__Action item__
Find the lines of data that contain the string "partitions", then list them.

Stored dataset items:

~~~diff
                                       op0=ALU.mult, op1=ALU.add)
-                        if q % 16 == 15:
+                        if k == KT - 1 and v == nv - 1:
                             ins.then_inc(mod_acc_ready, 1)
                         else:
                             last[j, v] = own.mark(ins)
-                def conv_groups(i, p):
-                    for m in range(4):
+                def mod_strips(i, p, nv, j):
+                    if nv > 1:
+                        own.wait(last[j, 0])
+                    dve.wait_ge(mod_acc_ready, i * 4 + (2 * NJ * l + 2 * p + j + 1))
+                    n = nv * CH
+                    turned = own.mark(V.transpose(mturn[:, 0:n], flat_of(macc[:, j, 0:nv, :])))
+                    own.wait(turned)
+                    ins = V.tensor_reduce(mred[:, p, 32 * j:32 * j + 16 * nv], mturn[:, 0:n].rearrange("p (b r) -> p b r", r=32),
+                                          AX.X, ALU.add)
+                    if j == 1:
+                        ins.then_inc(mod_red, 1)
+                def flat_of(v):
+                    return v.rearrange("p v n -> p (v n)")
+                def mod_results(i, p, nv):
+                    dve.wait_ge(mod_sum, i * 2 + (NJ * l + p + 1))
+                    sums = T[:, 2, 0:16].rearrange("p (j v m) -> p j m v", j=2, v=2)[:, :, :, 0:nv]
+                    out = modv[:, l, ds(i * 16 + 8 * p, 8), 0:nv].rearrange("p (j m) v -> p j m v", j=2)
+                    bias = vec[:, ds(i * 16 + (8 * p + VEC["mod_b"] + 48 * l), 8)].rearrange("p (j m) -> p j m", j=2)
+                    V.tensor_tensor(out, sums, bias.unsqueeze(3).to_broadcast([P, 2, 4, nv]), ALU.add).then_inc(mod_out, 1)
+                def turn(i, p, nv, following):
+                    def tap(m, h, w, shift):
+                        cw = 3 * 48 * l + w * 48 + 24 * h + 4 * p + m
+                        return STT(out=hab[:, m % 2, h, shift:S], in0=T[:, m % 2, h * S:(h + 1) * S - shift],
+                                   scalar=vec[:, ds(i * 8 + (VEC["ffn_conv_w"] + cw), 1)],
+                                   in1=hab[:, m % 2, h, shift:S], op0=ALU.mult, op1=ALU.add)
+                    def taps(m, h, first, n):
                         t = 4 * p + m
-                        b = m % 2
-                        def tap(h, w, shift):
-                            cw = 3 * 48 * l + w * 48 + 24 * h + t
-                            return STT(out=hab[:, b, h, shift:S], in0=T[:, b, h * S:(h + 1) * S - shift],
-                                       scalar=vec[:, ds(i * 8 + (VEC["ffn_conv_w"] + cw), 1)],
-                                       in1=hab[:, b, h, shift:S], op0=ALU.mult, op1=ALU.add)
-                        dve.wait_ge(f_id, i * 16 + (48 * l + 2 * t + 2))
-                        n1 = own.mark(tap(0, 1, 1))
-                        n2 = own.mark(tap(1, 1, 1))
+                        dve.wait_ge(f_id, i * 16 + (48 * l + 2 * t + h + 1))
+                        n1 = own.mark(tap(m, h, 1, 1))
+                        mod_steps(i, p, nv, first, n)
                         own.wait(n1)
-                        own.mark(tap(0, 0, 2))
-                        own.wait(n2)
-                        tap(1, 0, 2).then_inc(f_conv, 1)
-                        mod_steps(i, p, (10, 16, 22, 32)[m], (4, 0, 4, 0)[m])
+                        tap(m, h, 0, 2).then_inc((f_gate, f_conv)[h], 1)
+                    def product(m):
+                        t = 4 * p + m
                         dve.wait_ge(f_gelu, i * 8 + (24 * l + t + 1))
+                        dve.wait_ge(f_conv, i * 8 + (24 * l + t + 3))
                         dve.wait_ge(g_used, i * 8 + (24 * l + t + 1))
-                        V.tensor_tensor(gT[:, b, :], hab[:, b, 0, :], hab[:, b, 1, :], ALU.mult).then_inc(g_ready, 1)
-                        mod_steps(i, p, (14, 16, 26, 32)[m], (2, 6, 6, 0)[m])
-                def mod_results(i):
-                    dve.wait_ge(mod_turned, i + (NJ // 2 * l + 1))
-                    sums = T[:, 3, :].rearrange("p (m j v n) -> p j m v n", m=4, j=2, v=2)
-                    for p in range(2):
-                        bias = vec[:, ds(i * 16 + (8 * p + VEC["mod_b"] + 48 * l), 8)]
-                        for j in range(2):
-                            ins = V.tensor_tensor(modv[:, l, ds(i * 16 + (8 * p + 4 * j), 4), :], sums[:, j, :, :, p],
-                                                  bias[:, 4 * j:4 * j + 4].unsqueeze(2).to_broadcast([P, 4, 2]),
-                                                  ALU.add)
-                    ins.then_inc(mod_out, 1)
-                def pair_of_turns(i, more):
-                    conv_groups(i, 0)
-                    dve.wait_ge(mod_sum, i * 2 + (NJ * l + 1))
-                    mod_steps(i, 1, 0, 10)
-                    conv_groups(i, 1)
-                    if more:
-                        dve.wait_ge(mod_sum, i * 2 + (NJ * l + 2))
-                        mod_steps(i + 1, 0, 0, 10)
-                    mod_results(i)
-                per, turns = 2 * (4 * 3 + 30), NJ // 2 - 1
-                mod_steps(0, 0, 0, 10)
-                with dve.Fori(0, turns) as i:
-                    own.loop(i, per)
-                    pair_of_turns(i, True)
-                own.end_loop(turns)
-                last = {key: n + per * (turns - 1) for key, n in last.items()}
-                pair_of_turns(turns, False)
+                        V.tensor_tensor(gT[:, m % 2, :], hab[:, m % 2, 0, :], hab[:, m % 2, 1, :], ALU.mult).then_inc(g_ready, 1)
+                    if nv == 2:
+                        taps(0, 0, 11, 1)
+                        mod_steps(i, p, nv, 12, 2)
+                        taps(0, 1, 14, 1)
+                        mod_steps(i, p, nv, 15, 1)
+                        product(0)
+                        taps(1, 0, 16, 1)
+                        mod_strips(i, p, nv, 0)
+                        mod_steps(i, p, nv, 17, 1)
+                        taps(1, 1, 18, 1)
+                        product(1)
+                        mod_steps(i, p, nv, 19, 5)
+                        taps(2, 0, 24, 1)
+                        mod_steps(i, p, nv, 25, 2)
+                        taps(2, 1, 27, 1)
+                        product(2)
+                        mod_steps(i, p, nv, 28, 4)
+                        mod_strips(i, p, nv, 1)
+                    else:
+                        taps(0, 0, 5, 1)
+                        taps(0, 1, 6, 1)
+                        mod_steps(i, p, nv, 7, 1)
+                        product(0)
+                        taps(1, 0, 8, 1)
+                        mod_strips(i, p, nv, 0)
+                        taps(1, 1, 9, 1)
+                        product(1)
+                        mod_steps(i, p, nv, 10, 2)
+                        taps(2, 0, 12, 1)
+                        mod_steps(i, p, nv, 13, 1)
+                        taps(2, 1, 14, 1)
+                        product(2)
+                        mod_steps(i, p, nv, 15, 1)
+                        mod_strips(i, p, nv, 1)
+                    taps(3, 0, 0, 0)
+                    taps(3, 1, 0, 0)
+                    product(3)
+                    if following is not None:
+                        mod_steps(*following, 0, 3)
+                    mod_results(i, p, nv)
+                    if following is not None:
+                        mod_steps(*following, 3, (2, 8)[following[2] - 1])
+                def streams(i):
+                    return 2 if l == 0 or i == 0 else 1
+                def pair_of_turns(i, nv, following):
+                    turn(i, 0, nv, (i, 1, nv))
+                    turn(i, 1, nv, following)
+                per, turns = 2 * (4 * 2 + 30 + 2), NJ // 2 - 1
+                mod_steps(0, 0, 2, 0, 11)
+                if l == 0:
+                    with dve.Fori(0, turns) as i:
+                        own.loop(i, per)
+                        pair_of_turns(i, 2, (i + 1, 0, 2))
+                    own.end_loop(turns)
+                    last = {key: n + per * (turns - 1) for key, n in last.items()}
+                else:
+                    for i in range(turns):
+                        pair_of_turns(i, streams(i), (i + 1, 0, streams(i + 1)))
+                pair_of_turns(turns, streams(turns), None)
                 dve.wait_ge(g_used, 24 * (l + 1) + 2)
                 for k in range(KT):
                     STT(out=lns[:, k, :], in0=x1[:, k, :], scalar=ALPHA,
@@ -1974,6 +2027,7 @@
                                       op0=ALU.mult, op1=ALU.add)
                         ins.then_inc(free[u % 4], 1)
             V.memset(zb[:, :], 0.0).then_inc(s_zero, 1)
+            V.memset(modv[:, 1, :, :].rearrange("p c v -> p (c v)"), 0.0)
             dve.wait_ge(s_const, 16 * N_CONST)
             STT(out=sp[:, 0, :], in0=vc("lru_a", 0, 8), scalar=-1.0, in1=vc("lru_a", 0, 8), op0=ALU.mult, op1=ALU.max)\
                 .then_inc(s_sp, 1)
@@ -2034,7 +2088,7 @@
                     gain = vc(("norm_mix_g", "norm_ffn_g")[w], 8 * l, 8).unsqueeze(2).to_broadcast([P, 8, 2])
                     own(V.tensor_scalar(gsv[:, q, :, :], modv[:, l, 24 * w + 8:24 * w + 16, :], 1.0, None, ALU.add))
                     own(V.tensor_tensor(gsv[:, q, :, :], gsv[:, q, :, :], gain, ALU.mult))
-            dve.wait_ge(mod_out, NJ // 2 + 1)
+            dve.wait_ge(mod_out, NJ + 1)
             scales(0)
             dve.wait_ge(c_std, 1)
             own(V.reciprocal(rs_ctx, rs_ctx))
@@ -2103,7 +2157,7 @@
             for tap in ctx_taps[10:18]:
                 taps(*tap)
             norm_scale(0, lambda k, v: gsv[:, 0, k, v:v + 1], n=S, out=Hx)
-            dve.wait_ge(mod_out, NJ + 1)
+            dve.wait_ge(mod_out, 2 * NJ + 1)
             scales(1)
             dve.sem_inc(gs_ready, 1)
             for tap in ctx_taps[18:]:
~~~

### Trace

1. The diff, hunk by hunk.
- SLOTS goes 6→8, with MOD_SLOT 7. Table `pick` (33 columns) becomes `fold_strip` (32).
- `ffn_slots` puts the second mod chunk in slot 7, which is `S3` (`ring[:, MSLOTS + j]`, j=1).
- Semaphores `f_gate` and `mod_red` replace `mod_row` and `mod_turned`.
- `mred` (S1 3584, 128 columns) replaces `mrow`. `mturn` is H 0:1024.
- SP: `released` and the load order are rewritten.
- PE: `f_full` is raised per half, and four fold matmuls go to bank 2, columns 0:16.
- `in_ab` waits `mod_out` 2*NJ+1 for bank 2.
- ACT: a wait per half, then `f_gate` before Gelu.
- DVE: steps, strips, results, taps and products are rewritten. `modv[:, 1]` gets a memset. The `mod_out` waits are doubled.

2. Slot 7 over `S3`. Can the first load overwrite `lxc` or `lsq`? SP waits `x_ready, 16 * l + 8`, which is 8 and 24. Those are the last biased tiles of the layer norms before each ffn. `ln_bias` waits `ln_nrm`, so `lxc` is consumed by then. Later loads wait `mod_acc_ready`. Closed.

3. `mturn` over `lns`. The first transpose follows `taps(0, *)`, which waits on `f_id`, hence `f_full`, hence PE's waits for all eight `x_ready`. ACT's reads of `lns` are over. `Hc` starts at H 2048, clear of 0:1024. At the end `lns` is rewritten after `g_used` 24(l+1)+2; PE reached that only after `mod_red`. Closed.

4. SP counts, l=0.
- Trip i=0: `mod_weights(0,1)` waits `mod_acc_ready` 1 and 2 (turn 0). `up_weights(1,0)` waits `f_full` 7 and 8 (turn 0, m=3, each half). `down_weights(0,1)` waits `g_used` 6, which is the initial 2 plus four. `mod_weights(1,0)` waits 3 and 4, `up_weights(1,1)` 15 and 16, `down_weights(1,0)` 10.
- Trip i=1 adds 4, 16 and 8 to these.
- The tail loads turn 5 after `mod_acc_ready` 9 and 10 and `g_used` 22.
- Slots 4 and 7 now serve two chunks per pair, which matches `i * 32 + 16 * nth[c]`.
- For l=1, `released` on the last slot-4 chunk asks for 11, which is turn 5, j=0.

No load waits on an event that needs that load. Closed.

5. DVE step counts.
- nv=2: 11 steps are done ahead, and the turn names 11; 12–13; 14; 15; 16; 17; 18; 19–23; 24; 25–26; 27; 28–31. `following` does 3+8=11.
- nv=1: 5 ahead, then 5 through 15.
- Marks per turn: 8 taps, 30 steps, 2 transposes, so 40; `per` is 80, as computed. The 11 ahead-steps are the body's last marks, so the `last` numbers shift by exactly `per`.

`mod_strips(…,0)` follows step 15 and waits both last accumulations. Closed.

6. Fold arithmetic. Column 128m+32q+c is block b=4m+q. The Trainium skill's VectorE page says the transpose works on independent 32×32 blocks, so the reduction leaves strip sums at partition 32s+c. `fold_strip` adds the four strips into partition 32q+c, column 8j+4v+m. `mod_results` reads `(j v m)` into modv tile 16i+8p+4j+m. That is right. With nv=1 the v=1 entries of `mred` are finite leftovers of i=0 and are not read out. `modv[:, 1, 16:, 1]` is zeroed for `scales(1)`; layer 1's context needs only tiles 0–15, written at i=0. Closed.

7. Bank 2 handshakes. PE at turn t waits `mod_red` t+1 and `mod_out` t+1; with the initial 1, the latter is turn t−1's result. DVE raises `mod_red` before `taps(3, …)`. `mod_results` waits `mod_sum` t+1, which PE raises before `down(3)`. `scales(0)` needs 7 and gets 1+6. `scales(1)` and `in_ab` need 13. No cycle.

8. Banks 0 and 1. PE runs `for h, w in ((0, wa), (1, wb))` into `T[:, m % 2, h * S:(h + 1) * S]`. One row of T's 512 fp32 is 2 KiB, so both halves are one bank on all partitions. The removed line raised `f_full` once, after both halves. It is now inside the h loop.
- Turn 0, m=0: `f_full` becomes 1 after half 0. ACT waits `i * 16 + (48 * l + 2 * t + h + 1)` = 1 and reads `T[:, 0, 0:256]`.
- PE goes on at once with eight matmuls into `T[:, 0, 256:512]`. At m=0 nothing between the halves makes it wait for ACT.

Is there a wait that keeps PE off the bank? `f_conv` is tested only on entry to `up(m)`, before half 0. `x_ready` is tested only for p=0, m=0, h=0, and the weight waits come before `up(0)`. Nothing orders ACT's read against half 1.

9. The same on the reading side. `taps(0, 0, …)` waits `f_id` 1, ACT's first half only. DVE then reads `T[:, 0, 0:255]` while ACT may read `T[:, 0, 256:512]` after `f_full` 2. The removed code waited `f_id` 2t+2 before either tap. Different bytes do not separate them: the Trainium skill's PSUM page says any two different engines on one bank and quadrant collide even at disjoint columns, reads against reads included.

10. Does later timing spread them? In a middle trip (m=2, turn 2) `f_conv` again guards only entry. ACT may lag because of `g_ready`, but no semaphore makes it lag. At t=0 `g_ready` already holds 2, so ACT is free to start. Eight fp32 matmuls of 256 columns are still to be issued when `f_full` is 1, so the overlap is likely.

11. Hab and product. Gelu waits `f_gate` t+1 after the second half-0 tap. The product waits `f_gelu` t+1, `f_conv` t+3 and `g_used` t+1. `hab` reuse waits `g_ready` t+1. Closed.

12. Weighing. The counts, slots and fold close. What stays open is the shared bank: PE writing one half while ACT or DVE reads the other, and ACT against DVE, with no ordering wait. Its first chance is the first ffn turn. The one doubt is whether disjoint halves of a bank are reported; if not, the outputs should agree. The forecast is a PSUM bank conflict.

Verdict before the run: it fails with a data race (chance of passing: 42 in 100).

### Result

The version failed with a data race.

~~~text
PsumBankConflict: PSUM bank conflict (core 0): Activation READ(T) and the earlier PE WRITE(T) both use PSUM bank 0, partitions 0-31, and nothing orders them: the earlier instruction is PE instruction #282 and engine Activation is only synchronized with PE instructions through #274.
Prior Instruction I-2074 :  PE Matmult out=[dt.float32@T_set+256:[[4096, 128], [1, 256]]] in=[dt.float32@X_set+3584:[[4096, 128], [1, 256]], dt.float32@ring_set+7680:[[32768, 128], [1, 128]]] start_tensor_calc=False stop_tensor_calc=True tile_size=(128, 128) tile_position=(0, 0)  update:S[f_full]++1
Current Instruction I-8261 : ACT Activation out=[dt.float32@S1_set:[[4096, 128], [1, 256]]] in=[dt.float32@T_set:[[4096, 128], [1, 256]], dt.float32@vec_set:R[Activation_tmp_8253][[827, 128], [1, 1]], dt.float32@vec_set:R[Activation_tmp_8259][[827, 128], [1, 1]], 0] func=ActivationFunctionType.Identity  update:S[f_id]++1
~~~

__Output of the exercise__
8. Banks 0 and 1. PE runs `for h, w in ((0, wa), (1, wb))` into `T[:, m % 2, h * S:(h + 1) * S]`. One row of T's 512 fp32 is 2 KiB, so both halves are one bank on all partitions. The removed line raised `f_full` once, after both halves. It is now inside the h loop.
PsumBankConflict: PSUM bank conflict (core 0): Activation READ(T) and the earlier PE WRITE(T) both use PSUM bank 0, partitions 0-31, and nothing orders them: the earlier instruction is PE instruction #282 and engine Activation is only synchronized with PE instructions through #274.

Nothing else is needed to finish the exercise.